Records from a data collection
======

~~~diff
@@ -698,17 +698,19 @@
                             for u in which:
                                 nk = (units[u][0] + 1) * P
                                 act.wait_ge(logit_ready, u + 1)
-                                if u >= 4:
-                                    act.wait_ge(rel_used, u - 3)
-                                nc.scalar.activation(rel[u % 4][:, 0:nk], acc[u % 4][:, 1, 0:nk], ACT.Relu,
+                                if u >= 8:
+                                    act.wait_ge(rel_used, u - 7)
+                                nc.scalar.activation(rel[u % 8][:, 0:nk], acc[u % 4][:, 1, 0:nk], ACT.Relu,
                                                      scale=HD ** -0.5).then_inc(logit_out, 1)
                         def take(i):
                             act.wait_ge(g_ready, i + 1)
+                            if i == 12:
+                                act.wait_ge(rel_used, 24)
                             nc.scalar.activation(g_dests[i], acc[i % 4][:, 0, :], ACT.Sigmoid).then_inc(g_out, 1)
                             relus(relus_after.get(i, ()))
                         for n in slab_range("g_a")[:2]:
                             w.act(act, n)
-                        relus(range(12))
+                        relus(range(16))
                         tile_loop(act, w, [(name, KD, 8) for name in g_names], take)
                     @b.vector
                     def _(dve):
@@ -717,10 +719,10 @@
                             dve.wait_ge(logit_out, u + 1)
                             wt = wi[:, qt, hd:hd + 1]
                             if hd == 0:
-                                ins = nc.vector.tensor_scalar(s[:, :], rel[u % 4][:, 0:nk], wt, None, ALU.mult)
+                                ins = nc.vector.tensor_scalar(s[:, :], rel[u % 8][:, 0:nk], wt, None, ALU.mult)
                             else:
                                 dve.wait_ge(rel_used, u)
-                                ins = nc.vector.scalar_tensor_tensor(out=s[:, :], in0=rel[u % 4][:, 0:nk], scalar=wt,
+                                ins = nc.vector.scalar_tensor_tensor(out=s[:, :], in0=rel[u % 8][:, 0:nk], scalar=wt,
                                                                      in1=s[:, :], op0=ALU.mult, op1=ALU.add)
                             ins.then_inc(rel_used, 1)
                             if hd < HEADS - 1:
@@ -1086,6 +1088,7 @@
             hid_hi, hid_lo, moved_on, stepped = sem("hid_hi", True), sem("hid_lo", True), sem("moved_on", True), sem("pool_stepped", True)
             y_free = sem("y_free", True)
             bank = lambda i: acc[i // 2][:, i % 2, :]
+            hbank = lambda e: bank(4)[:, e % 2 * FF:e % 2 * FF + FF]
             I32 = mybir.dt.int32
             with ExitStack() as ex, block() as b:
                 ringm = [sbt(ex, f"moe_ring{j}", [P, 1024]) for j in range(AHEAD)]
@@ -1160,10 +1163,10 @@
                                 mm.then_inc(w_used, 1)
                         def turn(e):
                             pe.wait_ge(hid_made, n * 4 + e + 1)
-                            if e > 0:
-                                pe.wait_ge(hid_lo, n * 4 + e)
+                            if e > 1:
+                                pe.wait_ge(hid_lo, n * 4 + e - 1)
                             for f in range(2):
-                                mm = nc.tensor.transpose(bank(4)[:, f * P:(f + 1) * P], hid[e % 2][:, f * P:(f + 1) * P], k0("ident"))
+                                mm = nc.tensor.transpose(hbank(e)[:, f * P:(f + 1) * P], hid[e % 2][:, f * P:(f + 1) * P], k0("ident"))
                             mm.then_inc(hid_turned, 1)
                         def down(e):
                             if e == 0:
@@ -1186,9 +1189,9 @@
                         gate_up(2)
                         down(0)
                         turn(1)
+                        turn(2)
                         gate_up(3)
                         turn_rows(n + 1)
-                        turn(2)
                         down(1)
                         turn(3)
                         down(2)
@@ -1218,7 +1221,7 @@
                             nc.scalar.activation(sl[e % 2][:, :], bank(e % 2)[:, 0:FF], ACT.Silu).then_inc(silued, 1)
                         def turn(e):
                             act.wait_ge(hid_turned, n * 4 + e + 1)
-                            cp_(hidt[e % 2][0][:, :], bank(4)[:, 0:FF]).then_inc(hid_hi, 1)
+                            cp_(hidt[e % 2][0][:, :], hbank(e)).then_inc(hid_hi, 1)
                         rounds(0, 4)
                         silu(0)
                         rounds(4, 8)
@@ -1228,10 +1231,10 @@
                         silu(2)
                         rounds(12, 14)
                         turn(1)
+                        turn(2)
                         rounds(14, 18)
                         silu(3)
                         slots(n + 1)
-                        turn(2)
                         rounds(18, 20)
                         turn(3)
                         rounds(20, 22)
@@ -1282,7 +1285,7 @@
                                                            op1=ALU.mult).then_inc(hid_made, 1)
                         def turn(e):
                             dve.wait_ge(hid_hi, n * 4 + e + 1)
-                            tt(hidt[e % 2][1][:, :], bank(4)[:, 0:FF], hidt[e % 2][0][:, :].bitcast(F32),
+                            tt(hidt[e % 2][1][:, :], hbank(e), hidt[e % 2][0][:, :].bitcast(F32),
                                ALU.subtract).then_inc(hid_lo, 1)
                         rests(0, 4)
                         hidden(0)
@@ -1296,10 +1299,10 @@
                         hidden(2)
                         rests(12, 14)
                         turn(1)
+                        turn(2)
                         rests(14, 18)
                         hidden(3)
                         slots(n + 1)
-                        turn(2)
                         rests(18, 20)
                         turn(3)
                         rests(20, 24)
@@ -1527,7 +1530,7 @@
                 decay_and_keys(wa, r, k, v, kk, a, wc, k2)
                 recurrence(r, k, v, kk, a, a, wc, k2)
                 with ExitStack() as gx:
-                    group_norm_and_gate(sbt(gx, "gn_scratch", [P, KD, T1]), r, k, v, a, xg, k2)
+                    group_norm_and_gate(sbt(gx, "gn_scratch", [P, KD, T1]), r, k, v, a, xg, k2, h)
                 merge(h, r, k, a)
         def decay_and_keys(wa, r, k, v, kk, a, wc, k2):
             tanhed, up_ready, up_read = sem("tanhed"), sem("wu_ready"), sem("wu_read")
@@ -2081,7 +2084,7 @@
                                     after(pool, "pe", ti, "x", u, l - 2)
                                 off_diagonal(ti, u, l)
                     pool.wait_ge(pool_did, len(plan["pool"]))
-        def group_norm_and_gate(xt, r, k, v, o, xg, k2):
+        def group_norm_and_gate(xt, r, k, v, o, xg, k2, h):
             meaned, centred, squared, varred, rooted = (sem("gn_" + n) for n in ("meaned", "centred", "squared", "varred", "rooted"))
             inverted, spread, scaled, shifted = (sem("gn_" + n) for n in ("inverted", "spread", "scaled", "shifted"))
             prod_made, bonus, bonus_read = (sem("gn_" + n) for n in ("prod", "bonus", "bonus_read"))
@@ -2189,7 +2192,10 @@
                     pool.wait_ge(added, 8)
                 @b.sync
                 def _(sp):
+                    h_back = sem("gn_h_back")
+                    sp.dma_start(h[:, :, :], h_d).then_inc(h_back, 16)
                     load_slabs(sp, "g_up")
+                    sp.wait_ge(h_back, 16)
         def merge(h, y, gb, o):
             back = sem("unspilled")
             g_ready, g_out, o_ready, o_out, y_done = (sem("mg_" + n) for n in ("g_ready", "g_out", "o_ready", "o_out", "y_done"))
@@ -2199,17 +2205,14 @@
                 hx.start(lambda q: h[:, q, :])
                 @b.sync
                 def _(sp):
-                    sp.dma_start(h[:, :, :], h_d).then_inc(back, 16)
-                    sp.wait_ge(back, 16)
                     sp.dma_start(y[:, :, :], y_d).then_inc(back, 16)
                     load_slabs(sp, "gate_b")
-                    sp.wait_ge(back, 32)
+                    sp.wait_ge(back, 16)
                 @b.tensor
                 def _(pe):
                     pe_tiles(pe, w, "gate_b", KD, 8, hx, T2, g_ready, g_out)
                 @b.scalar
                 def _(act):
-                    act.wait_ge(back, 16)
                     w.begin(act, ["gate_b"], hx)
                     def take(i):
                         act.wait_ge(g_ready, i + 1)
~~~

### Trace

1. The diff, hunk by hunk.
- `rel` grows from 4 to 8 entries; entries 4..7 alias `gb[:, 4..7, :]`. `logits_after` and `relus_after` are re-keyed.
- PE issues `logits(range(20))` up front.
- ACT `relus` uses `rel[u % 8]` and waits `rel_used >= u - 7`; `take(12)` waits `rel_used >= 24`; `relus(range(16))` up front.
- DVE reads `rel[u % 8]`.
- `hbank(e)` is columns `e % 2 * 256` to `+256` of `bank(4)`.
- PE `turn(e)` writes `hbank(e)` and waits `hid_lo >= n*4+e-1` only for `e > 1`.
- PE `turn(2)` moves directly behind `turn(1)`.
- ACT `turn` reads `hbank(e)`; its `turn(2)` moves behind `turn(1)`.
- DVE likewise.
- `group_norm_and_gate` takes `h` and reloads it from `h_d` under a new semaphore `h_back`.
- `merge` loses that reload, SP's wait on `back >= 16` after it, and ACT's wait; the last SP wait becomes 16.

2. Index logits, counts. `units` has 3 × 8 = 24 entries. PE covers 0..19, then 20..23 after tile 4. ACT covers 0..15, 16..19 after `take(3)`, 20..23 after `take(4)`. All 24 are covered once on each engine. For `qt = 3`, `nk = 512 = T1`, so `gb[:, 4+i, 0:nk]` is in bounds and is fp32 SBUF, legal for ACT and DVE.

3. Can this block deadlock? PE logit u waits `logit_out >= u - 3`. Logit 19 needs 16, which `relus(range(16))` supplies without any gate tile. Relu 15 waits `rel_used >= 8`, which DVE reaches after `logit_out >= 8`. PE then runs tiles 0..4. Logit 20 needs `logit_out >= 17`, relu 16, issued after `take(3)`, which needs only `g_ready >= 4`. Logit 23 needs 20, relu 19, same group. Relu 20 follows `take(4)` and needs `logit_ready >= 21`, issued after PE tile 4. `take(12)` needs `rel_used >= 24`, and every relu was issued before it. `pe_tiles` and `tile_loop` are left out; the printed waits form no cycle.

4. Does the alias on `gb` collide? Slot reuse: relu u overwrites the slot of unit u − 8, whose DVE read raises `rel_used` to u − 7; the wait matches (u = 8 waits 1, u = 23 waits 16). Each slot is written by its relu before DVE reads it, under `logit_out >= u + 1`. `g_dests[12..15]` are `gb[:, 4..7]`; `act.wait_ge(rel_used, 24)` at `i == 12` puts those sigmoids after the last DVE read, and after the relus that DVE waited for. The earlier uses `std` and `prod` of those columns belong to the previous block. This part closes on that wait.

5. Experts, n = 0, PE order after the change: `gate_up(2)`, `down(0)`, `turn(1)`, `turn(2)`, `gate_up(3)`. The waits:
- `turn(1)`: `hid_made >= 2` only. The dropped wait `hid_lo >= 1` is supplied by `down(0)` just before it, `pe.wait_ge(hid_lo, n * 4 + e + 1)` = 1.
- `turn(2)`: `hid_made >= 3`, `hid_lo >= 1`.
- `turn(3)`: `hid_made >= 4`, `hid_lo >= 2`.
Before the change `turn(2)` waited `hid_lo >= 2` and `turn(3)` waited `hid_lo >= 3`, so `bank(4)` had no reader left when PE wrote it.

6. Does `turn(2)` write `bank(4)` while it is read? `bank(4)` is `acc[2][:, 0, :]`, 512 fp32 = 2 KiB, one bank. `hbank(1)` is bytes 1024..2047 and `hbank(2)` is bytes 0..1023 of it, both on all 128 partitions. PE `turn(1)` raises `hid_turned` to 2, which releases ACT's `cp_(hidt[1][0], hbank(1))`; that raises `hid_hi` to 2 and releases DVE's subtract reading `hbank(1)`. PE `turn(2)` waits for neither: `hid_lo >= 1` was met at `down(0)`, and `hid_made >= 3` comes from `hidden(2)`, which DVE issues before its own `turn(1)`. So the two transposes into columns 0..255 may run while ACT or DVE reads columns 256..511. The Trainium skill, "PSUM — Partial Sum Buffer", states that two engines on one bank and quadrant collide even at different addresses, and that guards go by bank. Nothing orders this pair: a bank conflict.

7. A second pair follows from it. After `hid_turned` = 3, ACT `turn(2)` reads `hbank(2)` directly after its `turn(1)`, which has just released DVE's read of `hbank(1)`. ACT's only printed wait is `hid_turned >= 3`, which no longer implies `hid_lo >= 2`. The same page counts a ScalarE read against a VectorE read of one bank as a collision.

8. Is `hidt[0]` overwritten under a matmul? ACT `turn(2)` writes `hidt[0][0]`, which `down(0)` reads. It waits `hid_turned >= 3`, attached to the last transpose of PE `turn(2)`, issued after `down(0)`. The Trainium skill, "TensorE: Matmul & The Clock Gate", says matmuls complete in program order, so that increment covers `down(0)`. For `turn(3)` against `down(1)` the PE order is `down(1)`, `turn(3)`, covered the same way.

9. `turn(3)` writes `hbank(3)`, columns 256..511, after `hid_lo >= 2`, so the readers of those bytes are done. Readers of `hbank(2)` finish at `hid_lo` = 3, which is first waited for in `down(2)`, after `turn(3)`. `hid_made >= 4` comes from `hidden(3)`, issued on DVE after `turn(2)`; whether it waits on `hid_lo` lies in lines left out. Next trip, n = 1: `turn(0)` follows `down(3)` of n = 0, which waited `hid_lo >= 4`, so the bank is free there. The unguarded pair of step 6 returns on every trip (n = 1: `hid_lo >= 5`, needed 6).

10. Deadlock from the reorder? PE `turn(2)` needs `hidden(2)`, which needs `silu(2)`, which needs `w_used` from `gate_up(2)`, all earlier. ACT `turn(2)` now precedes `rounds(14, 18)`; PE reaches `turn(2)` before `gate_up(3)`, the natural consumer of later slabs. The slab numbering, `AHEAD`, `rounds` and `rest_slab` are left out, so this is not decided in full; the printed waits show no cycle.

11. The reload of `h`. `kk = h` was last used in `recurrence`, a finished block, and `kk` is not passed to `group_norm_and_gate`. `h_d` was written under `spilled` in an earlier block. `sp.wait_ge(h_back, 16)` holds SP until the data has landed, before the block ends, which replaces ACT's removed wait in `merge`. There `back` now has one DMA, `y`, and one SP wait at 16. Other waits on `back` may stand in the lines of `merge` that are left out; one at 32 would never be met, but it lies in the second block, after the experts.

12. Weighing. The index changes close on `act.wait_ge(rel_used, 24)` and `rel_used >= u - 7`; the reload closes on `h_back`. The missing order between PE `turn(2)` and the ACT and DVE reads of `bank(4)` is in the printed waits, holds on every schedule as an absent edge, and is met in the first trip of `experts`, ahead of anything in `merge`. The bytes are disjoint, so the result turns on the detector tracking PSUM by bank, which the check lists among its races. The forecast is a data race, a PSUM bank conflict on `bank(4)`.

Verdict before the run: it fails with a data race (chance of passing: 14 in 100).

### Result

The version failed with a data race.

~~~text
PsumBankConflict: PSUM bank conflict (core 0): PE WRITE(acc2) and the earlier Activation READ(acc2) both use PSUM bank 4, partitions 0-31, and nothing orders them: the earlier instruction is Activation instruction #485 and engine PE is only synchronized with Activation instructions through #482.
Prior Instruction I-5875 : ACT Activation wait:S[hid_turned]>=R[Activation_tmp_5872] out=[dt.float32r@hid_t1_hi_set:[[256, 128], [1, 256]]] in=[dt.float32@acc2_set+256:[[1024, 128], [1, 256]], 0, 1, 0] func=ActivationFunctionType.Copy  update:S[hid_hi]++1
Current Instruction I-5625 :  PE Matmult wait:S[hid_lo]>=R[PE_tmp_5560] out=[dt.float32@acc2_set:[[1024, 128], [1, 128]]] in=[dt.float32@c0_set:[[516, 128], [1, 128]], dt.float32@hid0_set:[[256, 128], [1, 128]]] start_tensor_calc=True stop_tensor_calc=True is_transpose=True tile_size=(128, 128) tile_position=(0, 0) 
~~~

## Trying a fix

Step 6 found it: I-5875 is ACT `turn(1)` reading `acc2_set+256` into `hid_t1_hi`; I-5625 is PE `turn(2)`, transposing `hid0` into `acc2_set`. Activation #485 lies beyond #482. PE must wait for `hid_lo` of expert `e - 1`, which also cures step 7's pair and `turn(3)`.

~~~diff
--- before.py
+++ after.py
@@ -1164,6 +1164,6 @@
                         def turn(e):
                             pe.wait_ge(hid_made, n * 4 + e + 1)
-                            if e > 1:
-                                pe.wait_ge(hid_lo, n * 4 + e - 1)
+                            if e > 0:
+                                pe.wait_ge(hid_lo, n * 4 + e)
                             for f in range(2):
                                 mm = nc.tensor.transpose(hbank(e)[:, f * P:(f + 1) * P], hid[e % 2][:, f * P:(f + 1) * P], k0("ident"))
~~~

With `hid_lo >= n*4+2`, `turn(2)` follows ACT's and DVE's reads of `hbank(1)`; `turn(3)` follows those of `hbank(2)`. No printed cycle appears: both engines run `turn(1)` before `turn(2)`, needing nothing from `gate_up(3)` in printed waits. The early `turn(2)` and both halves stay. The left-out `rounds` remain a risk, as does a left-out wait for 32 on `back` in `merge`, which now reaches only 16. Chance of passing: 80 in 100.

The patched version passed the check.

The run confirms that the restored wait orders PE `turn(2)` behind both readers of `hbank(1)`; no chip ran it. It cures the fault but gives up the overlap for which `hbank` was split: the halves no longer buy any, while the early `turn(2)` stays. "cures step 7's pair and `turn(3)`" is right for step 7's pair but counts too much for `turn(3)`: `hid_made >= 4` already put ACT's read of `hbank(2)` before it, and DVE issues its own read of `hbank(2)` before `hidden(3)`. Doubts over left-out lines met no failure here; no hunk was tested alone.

======

EXERCISE GOAL - Return, with no change at all, every line in the entries above from the line containing "- DVE likewise." through the line containing "2. Index logits, counts.".

WRITTEN SOLUTION -
- DVE likewise.
- `group_norm_and_gate` takes `h` and reloads it from `h_d` under a new semaphore `h_back`.
- `merge` loses that reload, SP's wait on `back >= 16` after it, and ACT's wait; the last SP wait becomes 16.

2. Index logits, counts. `units` has 3 × 8 = 24 entries. PE covers 0..19, then 20..23 after tile 4. ACT covers 0..15, 16..19 after `take(3)`, 20..23 after `take(4)`. All 24 are covered once on each engine. For `qt = 3`, `nk = 512 = T1`, so `gb[:, 4+i, 0:nk]` is in bounds and is fp32 SBUF, legal for ACT and DVE.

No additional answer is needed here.